WHAT THIS TASK INVOLVES:
Copy exactly the lines of the material below that run from the one containing "- Memset loop: each" through the one containing "3. Operands and". Copy no other lines.

PROVIDED INFORMATION:
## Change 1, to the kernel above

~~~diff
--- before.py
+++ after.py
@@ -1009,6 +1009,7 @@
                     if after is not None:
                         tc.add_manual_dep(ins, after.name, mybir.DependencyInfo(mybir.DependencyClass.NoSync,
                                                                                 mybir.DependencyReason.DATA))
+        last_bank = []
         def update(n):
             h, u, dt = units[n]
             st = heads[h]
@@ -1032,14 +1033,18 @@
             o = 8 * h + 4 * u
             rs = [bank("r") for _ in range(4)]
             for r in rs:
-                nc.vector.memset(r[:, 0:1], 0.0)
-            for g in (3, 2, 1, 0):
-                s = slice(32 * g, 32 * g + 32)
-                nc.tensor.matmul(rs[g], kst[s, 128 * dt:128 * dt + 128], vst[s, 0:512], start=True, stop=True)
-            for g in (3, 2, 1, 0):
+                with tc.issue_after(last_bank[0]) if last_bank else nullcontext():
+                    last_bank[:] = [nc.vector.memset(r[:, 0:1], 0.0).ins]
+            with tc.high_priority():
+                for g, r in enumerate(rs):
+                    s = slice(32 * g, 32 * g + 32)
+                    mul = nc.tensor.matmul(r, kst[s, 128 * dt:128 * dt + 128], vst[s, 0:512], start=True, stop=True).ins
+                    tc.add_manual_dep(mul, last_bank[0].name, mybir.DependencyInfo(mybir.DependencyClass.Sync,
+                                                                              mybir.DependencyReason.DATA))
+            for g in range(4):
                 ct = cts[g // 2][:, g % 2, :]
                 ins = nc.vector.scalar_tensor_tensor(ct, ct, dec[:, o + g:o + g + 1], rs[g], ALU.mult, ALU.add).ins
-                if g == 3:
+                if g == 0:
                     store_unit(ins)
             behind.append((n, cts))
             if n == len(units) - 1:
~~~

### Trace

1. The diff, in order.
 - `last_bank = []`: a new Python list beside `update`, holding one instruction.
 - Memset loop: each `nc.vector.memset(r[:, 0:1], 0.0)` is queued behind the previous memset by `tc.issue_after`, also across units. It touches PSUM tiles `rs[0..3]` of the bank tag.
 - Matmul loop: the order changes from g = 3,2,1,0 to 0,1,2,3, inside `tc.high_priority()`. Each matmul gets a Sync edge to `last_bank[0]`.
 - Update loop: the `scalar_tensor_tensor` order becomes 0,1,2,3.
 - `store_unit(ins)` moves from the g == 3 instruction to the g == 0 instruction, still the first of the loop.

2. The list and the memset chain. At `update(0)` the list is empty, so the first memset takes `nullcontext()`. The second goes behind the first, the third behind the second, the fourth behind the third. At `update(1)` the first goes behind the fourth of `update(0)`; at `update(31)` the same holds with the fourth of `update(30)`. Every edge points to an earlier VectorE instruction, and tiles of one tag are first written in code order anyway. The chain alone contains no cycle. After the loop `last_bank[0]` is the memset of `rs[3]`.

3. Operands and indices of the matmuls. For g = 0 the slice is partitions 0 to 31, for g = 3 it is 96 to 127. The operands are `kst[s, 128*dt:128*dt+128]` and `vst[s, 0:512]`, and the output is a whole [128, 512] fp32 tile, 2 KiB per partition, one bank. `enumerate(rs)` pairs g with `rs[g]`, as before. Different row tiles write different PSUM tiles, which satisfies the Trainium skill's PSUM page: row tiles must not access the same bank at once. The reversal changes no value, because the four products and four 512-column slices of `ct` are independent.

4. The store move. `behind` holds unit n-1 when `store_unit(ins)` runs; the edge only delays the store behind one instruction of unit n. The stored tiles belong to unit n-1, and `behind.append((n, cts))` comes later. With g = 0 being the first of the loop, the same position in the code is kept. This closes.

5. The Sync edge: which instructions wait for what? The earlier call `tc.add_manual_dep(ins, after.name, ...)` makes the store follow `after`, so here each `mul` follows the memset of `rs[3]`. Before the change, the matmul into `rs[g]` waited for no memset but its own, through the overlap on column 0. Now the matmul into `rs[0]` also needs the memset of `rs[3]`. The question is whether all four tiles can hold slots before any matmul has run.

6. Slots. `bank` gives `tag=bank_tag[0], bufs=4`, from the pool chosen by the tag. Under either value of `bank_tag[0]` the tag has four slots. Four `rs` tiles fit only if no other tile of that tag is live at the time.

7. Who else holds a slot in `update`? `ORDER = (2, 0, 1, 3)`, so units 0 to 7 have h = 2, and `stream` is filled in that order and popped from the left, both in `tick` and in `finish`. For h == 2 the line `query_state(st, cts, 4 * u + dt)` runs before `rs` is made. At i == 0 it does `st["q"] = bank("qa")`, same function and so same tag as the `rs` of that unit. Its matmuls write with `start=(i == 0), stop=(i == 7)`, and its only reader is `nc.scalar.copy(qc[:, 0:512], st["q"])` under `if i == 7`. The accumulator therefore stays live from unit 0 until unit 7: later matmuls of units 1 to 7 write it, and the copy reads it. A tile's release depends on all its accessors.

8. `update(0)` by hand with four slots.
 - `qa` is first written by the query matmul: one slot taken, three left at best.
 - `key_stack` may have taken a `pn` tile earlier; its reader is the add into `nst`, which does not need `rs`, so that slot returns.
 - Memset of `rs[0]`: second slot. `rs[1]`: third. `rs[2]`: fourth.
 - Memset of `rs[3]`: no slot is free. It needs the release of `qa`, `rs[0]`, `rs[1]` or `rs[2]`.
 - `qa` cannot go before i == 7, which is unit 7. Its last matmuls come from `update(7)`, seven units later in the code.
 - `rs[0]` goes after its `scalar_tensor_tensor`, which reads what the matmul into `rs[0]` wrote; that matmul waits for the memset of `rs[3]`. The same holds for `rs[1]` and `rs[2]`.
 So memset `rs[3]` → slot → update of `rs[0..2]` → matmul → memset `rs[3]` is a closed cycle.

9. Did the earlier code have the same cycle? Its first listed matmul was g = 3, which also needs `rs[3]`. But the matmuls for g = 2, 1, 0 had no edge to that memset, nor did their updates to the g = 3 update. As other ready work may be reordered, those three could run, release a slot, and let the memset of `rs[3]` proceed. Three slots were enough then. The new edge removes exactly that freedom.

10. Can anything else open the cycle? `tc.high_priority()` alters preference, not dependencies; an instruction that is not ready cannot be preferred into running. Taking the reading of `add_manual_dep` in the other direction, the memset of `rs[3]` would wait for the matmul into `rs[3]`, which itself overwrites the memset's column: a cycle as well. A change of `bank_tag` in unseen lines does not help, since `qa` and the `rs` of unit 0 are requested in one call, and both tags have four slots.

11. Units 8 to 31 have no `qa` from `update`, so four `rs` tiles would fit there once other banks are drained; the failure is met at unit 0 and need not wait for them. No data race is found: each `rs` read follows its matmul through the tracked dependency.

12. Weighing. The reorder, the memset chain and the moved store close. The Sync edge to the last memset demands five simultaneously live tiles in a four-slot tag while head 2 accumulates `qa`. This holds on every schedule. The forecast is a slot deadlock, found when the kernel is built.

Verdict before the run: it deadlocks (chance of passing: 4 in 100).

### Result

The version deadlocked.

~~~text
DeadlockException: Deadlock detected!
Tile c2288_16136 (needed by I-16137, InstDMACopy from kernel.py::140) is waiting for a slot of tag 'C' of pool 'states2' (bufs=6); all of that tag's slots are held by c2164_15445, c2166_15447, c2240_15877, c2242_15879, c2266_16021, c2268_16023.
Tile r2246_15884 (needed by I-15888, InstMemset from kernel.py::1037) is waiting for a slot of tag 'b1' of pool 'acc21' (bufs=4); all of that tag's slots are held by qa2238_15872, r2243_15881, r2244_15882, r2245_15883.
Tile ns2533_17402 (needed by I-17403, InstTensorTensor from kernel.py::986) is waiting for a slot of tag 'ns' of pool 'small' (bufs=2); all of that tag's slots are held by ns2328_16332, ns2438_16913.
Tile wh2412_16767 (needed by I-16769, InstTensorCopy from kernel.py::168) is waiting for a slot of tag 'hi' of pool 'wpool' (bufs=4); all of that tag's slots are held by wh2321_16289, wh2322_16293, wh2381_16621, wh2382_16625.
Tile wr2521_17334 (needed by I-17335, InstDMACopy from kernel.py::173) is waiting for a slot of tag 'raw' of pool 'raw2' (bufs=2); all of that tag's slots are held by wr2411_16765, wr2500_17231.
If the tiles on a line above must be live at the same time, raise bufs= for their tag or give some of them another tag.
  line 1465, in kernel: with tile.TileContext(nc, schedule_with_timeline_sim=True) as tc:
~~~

COMPLETED EXERCISE:
 - Memset loop: each `nc.vector.memset(r[:, 0:1], 0.0)` is queued behind the previous memset by `tc.issue_after`, also across units. It touches PSUM tiles `rs[0..3]` of the bank tag.
 - Matmul loop: the order changes from g = 3,2,1,0 to 0,1,2,3, inside `tc.high_priority()`. Each matmul gets a Sync edge to `last_bank[0]`.
 - Update loop: the `scalar_tensor_tensor` order becomes 0,1,2,3.
 - `store_unit(ins)` moves from the g == 3 instruction to the g == 0 instruction, still the first of the loop.

2. The list and the memset chain. At `update(0)` the list is empty, so the first memset takes `nullcontext()`. The second goes behind the first, the third behind the second, the fourth behind the third. At `update(1)` the first goes behind the fourth of `update(0)`; at `update(31)` the same holds with the fourth of `update(30)`. Every edge points to an earlier VectorE instruction, and tiles of one tag are first written in code order anyway. The chain alone contains no cycle. After the loop `last_bank[0]` is the memset of `rs[3]`.

3. Operands and indices of the matmuls. For g = 0 the slice is partitions 0 to 31, for g = 3 it is 96 to 127. The operands are `kst[s, 128*dt:128*dt+128]` and `vst[s, 0:512]`, and the output is a whole [128, 512] fp32 tile, 2 KiB per partition, one bank. `enumerate(rs)` pairs g with `rs[g]`, as before. Different row tiles write different PSUM tiles, which satisfies the Trainium skill's PSUM page: row tiles must not access the same bank at once. The reversal changes no value, because the four products and four 512-column slices of `ct` are independent.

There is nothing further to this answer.